::: DATASET ENTRIES

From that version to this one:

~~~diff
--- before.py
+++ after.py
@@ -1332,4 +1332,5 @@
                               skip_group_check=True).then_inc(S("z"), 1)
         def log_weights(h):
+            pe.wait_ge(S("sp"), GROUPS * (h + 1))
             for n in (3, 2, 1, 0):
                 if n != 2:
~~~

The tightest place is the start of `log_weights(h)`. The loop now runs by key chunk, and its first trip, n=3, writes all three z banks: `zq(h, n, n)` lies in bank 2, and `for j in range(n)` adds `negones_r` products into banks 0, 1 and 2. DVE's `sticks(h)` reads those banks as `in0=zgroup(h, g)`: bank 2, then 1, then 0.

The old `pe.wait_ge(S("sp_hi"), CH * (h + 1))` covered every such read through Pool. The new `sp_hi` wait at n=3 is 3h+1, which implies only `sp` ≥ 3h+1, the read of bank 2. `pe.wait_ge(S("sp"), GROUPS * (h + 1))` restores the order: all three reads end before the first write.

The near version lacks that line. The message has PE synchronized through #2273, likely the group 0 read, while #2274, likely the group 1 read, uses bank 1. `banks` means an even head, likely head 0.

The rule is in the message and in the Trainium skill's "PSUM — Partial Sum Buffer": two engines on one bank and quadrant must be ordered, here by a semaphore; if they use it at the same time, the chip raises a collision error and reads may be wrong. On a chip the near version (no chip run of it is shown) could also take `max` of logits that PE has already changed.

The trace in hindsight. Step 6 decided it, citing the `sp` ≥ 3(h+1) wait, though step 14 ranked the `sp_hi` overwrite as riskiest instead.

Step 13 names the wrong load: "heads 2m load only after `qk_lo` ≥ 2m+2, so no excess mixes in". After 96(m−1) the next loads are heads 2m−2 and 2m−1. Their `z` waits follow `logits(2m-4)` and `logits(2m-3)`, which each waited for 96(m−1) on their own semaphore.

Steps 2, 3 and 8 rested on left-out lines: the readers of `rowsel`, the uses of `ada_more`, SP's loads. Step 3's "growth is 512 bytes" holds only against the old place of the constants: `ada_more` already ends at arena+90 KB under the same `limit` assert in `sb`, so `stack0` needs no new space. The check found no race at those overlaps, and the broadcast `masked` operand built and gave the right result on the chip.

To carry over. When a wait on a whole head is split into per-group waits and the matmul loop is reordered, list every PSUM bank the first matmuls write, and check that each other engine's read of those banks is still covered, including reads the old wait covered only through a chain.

::::::

(TO DO):
Would you please copy every line of the data exactly?

(REPLY):
From that version to this one:

~~~diff
--- before.py
+++ after.py
@@ -1332,4 +1332,5 @@
                               skip_group_check=True).then_inc(S("z"), 1)
         def log_weights(h):
+            pe.wait_ge(S("sp"), GROUPS * (h + 1))
             for n in (3, 2, 1, 0):
                 if n != 2:
~~~

The tightest place is the start of `log_weights(h)`. The loop now runs by key chunk, and its first trip, n=3, writes all three z banks: `zq(h, n, n)` lies in bank 2, and `for j in range(n)` adds `negones_r` products into banks 0, 1 and 2. DVE's `sticks(h)` reads those banks as `in0=zgroup(h, g)`: bank 2, then 1, then 0.

The old `pe.wait_ge(S("sp_hi"), CH * (h + 1))` covered every such read through Pool. The new `sp_hi` wait at n=3 is 3h+1, which implies only `sp` ≥ 3h+1, the read of bank 2. `pe.wait_ge(S("sp"), GROUPS * (h + 1))` restores the order: all three reads end before the first write.

The near version lacks that line. The message has PE synchronized through #2273, likely the group 0 read, while #2274, likely the group 1 read, uses bank 1. `banks` means an even head, likely head 0.

The rule is in the message and in the Trainium skill's "PSUM — Partial Sum Buffer": two engines on one bank and quadrant must be ordered, here by a semaphore; if they use it at the same time, the chip raises a collision error and reads may be wrong. On a chip the near version (no chip run of it is shown) could also take `max` of logits that PE has already changed.

The trace in hindsight. Step 6 decided it, citing the `sp` ≥ 3(h+1) wait, though step 14 ranked the `sp_hi` overwrite as riskiest instead.

Step 13 names the wrong load: "heads 2m load only after `qk_lo` ≥ 2m+2, so no excess mixes in". After 96(m−1) the next loads are heads 2m−2 and 2m−1. Their `z` waits follow `logits(2m-4)` and `logits(2m-3)`, which each waited for 96(m−1) on their own semaphore.

Steps 2, 3 and 8 rested on left-out lines: the readers of `rowsel`, the uses of `ada_more`, SP's loads. Step 3's "growth is 512 bytes" holds only against the old place of the constants: `ada_more` already ends at arena+90 KB under the same `limit` assert in `sb`, so `stack0` needs no new space. The check found no race at those overlaps, and the broadcast `masked` operand built and gave the right result on the chip.

To carry over. When a wait on a whole head is split into per-group waits and the matmul loop is reordered, list every PSUM bank the first matmuls write, and check that each other engine's read of those banks is still covered, including reads the old wait covered only through a chain.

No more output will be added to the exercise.